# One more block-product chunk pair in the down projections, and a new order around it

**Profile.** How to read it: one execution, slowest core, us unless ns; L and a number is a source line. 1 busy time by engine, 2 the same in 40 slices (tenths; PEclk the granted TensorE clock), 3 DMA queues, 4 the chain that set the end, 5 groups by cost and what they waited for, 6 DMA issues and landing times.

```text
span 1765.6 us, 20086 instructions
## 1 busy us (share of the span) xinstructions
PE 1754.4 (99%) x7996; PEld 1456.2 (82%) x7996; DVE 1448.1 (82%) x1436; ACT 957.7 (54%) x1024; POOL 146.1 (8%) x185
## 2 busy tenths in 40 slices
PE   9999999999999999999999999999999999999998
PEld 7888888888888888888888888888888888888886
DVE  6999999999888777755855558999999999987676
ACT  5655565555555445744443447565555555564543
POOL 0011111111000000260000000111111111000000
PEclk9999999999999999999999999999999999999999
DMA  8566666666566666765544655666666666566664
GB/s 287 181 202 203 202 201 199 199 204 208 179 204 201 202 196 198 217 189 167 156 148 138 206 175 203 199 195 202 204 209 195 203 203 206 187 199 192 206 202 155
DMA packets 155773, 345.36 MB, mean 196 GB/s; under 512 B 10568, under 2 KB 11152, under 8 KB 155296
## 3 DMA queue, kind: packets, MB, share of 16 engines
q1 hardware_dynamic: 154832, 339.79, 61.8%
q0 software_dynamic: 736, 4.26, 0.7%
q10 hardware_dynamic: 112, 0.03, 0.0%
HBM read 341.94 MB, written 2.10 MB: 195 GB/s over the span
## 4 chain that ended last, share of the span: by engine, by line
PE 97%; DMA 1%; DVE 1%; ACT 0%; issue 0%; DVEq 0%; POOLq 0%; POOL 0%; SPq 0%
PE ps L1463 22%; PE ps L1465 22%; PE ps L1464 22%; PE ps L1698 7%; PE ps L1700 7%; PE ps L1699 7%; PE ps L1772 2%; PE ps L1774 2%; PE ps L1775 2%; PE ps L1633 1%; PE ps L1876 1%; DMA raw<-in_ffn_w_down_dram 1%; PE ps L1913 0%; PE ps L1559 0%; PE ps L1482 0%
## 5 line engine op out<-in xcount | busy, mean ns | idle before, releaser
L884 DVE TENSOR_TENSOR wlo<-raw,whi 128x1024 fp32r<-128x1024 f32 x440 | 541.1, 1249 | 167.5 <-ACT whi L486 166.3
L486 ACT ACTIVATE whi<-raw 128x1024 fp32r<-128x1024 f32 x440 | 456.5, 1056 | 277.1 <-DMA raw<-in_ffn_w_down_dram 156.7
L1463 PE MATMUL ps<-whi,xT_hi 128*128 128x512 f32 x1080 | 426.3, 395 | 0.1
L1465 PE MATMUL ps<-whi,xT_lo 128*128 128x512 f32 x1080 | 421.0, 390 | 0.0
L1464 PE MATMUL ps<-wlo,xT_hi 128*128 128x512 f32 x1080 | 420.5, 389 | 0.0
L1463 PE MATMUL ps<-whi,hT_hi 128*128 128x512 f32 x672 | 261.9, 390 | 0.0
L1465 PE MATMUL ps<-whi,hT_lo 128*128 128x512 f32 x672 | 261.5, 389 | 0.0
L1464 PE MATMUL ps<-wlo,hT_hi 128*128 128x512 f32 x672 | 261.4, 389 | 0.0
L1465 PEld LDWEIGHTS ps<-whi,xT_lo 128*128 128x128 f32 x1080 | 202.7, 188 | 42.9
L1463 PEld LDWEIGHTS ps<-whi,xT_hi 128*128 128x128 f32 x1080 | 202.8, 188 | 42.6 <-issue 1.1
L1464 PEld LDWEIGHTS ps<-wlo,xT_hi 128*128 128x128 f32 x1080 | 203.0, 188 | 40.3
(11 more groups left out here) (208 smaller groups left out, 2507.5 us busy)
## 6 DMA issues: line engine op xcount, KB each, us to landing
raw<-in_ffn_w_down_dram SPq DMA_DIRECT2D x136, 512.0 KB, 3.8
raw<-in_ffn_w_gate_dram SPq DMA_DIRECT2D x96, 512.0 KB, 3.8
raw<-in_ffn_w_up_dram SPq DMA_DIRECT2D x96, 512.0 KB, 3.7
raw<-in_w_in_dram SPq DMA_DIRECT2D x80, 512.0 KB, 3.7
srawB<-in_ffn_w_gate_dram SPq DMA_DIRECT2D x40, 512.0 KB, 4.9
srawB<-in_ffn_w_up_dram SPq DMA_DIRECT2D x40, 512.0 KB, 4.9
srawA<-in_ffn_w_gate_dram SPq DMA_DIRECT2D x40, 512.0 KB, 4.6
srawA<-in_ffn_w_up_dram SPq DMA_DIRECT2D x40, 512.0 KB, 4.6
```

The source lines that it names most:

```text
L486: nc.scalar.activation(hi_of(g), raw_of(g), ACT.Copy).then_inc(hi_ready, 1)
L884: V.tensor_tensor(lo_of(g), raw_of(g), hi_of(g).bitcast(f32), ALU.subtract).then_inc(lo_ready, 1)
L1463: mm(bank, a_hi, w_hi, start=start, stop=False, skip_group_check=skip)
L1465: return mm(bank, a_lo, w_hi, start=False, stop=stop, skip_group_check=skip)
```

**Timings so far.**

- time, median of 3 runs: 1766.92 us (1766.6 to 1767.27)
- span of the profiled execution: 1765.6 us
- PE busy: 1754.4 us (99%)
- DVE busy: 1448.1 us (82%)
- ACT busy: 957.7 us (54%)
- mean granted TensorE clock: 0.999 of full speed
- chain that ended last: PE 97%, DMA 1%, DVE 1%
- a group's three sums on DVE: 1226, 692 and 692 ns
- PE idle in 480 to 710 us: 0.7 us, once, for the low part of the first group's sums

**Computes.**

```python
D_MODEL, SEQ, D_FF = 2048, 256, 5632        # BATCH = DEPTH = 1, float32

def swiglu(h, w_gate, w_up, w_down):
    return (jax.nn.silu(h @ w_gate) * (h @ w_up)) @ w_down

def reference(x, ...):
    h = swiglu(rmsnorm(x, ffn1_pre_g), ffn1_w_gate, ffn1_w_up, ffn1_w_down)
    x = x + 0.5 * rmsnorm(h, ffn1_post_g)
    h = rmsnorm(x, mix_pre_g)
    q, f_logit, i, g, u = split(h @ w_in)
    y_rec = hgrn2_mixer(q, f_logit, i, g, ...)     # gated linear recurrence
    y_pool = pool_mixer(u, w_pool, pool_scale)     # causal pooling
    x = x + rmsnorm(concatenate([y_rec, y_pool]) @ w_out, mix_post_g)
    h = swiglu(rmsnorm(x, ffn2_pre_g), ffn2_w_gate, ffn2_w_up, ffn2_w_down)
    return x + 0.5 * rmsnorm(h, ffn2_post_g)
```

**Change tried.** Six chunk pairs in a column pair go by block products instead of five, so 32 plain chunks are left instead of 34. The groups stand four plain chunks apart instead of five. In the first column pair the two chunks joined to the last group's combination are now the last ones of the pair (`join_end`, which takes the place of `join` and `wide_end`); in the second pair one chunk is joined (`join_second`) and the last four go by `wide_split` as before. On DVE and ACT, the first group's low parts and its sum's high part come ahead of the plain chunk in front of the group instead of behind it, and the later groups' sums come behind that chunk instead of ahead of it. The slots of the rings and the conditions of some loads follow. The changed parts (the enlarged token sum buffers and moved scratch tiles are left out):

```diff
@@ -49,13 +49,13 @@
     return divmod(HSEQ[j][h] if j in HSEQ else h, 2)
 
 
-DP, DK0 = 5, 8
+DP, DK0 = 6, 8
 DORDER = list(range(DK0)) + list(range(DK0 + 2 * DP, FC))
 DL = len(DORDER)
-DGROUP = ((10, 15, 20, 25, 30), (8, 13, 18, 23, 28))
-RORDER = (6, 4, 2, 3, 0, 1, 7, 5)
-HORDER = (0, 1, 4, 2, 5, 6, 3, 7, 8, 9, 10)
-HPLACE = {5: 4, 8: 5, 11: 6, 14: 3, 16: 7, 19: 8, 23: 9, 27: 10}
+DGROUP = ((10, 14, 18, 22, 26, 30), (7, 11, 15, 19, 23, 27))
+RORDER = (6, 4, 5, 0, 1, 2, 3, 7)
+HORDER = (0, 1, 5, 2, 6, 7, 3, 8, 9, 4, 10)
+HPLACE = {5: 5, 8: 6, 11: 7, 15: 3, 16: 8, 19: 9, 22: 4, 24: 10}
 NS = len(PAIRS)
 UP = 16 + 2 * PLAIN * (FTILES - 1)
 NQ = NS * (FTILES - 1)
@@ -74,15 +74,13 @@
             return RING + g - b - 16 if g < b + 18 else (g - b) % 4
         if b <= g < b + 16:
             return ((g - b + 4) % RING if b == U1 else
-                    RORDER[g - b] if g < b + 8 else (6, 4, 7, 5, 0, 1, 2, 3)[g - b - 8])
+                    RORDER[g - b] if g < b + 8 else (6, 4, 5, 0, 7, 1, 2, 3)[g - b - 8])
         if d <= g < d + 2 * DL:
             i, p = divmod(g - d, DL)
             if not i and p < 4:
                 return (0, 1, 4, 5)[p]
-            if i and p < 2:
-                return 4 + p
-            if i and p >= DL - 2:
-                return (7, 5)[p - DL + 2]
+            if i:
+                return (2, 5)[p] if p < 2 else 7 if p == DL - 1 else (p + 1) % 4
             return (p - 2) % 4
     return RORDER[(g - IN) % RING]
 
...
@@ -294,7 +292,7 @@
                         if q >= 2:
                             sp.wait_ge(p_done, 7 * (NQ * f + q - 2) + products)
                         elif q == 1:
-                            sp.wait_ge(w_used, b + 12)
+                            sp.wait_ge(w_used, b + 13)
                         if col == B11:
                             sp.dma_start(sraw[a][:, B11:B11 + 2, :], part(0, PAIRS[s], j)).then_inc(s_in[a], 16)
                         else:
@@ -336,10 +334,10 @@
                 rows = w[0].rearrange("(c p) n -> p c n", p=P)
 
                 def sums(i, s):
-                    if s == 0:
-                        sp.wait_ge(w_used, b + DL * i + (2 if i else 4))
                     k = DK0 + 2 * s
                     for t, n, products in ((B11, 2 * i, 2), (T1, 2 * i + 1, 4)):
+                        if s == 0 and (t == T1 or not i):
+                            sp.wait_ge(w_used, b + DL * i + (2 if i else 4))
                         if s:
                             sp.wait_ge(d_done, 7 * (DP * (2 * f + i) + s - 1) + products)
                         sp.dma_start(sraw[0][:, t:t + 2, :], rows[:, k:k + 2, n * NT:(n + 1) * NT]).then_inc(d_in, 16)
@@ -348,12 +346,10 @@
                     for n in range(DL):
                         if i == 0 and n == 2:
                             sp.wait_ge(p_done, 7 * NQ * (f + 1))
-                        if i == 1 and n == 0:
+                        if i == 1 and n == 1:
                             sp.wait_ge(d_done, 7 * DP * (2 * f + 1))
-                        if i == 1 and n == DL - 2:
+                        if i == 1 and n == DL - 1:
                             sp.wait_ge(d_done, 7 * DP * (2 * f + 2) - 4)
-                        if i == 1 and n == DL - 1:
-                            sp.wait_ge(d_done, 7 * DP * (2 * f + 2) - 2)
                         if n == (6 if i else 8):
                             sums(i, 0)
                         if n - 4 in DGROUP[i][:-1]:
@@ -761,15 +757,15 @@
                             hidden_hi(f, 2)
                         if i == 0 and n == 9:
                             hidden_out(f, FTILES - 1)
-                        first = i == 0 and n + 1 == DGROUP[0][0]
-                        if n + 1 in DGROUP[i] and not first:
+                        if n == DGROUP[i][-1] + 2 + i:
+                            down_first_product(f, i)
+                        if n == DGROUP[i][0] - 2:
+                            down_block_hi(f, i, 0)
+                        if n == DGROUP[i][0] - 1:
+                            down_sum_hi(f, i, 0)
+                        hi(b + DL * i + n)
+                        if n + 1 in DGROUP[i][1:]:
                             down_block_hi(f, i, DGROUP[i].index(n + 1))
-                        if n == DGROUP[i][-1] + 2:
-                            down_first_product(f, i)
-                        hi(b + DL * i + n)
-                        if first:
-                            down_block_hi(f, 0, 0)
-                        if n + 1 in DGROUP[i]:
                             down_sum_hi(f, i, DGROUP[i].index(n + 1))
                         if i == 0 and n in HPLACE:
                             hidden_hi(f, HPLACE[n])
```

──────────

About this task: Every line above that holds the word "RORDER" should be copied out.

Output:
-RORDER = (6, 4, 2, 3, 0, 1, 7, 5)
+RORDER = (6, 4, 5, 0, 1, 2, 3, 7)
-                    RORDER[g - b] if g < b + 8 else (6, 4, 7, 5, 0, 1, 2, 3)[g - b - 8])
+                    RORDER[g - b] if g < b + 8 else (6, 4, 5, 0, 7, 1, 2, 3)[g - b - 8])
     return RORDER[(g - IN) % RING]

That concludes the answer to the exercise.